■ Given information
::::

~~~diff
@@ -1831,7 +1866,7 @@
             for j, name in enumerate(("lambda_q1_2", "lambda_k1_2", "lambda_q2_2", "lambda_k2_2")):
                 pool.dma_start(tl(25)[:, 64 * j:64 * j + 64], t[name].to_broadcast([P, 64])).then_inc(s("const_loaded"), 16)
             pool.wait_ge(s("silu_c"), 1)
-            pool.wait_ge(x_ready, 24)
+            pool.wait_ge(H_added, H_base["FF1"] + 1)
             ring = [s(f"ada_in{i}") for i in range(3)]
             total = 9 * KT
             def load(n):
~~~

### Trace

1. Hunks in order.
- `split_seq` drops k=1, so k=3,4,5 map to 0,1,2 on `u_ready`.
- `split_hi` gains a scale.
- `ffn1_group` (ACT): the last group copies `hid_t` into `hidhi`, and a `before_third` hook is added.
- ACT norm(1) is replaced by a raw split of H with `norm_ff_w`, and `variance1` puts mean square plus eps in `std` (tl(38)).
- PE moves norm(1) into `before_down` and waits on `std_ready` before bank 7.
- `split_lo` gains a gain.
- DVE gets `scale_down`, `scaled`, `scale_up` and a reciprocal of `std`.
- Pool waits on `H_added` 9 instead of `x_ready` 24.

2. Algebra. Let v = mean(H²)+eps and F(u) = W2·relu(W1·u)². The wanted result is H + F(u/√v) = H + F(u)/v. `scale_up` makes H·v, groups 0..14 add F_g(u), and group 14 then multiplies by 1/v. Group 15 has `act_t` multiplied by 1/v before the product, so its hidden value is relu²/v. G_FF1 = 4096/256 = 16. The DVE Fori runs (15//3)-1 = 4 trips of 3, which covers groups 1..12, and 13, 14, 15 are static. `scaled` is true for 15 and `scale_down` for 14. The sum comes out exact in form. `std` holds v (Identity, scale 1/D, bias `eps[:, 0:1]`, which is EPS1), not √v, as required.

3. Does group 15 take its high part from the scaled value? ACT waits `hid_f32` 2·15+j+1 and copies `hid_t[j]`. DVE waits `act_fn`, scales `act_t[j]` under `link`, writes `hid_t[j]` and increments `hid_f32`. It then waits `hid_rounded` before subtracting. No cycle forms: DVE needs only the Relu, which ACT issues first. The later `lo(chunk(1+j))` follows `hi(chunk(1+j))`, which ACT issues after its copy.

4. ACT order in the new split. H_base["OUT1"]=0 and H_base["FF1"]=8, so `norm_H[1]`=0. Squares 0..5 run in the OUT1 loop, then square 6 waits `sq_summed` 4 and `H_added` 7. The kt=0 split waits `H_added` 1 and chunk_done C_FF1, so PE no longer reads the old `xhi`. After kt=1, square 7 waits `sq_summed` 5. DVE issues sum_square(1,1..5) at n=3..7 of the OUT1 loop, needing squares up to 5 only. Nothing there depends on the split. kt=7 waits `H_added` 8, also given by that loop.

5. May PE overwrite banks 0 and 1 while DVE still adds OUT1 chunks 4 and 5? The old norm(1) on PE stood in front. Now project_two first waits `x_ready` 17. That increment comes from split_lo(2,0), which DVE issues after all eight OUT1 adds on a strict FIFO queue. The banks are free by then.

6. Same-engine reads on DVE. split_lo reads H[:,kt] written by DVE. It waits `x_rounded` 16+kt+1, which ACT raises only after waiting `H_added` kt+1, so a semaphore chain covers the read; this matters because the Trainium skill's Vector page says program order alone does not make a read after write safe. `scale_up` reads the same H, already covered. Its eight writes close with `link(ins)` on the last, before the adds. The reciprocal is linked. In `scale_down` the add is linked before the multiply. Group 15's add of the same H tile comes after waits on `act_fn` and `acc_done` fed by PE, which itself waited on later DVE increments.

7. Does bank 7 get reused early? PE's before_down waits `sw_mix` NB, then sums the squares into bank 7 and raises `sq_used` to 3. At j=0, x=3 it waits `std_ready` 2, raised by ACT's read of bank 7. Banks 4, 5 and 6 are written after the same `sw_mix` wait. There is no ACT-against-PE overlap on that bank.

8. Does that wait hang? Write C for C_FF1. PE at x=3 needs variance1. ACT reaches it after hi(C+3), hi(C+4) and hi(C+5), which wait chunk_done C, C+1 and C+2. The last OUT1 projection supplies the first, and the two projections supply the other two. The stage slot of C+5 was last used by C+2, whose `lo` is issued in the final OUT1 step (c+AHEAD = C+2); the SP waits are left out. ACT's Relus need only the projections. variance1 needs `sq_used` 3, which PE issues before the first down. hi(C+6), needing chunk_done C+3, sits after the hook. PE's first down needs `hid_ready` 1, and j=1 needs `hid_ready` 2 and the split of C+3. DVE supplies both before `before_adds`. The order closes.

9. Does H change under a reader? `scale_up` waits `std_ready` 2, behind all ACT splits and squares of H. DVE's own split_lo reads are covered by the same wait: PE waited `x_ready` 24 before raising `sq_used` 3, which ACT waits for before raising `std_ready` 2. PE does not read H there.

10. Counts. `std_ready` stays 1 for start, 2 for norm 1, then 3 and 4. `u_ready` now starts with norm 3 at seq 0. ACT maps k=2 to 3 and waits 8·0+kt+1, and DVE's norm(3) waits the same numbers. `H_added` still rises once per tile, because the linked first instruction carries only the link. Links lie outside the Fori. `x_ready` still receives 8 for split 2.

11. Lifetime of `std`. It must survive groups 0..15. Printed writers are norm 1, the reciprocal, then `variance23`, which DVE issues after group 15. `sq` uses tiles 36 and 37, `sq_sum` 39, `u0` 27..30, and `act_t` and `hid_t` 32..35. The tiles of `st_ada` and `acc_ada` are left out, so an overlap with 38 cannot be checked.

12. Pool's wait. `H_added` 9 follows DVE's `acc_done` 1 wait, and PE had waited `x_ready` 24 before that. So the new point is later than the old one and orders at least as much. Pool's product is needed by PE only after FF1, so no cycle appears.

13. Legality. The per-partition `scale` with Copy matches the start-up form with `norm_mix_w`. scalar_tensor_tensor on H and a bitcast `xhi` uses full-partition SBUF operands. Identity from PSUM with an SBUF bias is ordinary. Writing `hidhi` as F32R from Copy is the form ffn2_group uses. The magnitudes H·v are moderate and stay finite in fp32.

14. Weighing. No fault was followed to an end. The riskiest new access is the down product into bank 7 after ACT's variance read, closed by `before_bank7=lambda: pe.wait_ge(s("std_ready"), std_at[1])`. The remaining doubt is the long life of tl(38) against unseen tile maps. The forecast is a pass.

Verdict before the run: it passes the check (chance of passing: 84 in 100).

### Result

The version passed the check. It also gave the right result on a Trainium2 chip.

::::

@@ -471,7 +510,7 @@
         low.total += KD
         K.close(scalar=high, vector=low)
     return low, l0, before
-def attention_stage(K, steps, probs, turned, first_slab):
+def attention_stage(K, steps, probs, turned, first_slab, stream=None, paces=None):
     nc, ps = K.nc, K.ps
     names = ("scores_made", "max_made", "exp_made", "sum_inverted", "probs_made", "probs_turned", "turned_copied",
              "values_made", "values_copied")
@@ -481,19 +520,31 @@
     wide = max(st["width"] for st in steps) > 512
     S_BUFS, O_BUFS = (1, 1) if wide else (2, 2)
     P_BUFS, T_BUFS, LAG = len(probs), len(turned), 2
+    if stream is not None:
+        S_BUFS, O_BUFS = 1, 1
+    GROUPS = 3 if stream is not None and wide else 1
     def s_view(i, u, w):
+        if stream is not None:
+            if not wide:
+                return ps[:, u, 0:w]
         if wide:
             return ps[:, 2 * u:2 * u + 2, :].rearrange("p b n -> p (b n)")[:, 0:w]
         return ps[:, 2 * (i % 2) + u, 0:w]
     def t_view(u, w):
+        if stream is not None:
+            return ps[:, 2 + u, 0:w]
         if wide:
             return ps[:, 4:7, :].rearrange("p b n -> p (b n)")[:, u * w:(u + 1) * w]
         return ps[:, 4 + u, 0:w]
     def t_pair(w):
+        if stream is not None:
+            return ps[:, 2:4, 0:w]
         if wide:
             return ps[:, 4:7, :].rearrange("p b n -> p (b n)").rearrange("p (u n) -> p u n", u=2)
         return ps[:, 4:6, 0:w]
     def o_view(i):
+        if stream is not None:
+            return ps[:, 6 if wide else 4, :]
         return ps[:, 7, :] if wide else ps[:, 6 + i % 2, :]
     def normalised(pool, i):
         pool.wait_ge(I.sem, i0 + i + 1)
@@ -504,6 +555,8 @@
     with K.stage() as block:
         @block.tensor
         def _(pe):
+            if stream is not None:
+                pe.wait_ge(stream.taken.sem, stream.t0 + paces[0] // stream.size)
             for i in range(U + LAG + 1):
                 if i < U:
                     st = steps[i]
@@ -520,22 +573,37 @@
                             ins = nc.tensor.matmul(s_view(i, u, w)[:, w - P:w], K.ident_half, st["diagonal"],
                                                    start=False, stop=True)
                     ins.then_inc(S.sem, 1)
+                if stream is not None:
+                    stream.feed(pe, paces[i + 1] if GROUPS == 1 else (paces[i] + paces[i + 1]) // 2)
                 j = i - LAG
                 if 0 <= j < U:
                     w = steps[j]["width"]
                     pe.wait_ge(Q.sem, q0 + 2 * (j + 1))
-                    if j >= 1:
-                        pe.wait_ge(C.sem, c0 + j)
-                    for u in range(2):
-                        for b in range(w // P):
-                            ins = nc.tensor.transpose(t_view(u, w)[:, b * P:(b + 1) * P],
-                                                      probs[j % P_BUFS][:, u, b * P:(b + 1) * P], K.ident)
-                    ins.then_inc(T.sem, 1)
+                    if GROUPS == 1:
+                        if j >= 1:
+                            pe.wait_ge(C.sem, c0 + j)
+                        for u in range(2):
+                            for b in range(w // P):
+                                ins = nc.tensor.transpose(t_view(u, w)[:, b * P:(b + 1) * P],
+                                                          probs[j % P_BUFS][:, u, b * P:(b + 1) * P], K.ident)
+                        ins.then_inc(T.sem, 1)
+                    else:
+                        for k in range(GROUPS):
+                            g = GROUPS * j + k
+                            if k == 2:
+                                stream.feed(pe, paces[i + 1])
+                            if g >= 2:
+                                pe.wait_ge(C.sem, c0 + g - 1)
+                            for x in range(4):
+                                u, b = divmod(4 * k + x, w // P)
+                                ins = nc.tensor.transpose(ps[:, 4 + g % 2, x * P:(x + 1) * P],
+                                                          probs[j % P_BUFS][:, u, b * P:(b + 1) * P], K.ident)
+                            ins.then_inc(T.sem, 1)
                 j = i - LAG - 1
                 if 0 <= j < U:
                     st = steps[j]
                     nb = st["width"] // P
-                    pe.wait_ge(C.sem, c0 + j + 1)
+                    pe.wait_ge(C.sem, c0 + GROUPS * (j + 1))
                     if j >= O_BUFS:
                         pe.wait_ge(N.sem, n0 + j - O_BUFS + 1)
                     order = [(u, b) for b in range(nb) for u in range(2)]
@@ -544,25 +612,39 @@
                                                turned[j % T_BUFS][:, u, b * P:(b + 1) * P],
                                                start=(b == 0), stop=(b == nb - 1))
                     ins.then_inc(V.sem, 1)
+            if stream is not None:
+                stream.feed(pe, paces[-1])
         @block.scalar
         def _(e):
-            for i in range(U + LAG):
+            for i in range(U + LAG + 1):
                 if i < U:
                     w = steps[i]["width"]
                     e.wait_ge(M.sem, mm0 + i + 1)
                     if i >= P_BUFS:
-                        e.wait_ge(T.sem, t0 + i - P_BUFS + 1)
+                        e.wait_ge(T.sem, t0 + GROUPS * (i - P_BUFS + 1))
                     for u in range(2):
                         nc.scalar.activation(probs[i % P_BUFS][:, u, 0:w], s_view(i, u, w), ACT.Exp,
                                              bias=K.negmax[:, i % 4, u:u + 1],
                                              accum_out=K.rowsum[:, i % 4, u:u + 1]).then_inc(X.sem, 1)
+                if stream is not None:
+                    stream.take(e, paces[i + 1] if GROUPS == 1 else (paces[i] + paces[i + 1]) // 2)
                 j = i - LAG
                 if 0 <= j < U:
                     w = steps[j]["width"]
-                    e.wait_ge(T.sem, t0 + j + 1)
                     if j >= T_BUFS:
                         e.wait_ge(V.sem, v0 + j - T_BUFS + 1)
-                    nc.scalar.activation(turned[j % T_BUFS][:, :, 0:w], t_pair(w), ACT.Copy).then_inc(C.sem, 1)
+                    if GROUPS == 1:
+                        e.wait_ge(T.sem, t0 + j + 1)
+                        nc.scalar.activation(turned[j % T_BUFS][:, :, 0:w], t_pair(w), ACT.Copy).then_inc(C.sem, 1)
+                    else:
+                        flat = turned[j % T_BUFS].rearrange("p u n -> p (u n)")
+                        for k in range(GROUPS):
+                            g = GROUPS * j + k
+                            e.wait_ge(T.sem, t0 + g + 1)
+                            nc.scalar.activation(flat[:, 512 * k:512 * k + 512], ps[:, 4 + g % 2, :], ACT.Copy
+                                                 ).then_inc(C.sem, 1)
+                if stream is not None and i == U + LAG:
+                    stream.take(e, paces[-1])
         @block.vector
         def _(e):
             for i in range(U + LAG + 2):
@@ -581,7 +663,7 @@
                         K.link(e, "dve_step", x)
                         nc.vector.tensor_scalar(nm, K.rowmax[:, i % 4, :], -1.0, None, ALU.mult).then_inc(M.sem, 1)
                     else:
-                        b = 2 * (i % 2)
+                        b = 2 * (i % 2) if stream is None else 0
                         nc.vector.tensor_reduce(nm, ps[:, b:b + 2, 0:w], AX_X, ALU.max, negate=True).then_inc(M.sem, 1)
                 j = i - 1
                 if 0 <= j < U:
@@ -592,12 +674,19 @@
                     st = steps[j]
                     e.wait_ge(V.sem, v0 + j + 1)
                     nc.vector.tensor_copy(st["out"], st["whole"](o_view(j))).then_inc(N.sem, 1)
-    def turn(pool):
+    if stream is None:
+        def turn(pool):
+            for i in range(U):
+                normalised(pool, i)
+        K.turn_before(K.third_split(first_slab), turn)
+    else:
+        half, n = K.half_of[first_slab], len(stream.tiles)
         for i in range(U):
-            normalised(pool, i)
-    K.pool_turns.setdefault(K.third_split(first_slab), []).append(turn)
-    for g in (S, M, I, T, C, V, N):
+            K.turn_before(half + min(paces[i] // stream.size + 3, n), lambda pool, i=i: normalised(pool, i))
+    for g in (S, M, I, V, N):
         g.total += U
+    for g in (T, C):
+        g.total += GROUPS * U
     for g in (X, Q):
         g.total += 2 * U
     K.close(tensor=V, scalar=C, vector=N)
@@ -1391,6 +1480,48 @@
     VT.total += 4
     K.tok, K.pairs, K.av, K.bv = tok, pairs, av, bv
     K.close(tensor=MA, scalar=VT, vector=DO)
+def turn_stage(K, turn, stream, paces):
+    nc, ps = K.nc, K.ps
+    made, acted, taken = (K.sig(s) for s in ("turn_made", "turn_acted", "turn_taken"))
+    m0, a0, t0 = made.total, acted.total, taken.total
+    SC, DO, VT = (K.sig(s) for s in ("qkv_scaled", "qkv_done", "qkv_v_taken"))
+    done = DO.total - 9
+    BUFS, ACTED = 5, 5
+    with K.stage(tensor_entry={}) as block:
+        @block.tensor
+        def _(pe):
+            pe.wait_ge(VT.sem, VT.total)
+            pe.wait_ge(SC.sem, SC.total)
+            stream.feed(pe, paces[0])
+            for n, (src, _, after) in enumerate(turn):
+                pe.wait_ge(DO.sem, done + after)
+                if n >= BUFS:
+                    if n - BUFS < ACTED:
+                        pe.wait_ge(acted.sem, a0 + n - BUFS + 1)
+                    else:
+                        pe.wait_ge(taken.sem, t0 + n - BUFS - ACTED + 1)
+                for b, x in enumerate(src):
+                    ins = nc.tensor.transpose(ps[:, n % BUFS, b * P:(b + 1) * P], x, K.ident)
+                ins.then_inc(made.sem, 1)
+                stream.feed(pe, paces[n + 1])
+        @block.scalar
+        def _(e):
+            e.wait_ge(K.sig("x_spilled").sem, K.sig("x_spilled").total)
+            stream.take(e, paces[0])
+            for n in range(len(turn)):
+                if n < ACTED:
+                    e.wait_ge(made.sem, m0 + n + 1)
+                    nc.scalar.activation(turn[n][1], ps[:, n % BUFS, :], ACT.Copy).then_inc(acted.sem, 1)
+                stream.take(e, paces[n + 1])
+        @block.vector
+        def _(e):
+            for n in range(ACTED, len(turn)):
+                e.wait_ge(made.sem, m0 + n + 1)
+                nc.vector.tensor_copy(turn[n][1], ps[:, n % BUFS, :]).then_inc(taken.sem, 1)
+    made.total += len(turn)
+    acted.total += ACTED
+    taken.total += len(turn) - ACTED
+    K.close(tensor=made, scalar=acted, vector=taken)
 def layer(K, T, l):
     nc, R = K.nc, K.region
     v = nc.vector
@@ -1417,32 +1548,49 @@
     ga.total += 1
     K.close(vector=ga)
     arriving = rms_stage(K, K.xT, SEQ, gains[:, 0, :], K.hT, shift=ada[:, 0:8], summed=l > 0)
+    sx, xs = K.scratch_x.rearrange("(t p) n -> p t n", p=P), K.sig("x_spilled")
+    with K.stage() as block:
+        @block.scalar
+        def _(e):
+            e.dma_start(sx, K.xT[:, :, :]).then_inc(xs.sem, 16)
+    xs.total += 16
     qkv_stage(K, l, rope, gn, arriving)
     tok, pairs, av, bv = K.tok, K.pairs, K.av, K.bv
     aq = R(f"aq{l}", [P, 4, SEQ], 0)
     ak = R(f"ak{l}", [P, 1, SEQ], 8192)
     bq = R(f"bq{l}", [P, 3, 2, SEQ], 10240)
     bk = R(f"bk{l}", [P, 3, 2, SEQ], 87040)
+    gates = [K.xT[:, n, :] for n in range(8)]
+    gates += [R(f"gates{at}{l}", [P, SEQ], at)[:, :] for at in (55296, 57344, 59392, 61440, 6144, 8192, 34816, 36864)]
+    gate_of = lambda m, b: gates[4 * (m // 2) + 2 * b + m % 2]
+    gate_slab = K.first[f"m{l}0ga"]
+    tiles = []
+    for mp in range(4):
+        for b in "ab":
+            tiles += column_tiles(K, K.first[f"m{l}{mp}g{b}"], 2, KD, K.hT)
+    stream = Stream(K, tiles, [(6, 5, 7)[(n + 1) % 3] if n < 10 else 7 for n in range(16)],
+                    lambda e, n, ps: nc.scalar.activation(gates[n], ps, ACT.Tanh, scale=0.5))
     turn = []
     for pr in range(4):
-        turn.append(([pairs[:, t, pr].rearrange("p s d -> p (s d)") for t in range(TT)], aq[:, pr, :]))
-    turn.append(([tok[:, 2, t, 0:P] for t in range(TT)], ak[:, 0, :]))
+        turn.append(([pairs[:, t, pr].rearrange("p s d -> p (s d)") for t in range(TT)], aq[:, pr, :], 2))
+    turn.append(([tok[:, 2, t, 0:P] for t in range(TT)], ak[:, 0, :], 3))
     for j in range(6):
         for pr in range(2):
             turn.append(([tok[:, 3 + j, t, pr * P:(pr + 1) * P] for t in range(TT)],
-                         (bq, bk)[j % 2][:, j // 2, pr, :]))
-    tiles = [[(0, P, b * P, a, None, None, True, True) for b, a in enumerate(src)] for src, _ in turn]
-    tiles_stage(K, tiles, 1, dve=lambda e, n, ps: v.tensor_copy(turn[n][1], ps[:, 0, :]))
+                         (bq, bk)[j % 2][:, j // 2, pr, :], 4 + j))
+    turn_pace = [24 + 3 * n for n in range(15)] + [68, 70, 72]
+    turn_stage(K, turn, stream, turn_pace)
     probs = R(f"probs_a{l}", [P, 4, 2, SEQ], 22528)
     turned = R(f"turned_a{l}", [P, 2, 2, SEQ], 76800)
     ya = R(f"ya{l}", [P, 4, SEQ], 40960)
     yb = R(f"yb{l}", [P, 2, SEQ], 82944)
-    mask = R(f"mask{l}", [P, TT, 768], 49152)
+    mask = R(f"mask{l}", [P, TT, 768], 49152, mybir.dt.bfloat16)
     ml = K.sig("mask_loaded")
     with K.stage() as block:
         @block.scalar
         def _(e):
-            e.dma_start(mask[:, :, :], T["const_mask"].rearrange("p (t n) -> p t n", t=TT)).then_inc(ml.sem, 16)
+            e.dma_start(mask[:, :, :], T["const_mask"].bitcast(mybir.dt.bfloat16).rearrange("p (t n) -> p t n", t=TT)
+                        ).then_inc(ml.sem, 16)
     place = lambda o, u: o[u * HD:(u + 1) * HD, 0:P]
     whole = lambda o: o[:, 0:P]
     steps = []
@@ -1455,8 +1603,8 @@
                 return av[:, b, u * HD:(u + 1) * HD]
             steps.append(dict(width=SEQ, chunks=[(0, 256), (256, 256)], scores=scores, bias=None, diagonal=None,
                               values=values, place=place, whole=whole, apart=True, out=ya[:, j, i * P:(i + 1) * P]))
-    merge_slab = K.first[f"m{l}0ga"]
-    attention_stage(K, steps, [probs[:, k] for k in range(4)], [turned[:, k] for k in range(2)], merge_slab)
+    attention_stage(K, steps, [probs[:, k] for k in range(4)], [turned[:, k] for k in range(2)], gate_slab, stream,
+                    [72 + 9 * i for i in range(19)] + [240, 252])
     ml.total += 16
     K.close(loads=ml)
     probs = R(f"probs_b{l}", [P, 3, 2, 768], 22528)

::::

■ Assignment
Filter the records above down to the lines that hold the string "still".

■ Solution for this task
5. May PE overwrite banks 0 and 1 while DVE still adds OUT1 chunks 4 and 5? The old norm(1) on PE stood in front. Now project_two first waits `x_ready` 17. That increment comes from split_lo(2,0), which DVE issues after all eight OUT1 adds on a strict FIFO queue. The banks are free by then.
10. Counts. `std_ready` stays 1 for start, 2 for norm 1, then 3 and 4. `u_ready` now starts with norm 3 at seq 0. ACT maps k=2 to 3 and waits 8·0+kt+1, and DVE's norm(3) waits the same numbers. `H_added` still rises once per tile, because the linked first instruction carries only the link. Links lie outside the Fori. `x_ready` still receives 8 for split 2.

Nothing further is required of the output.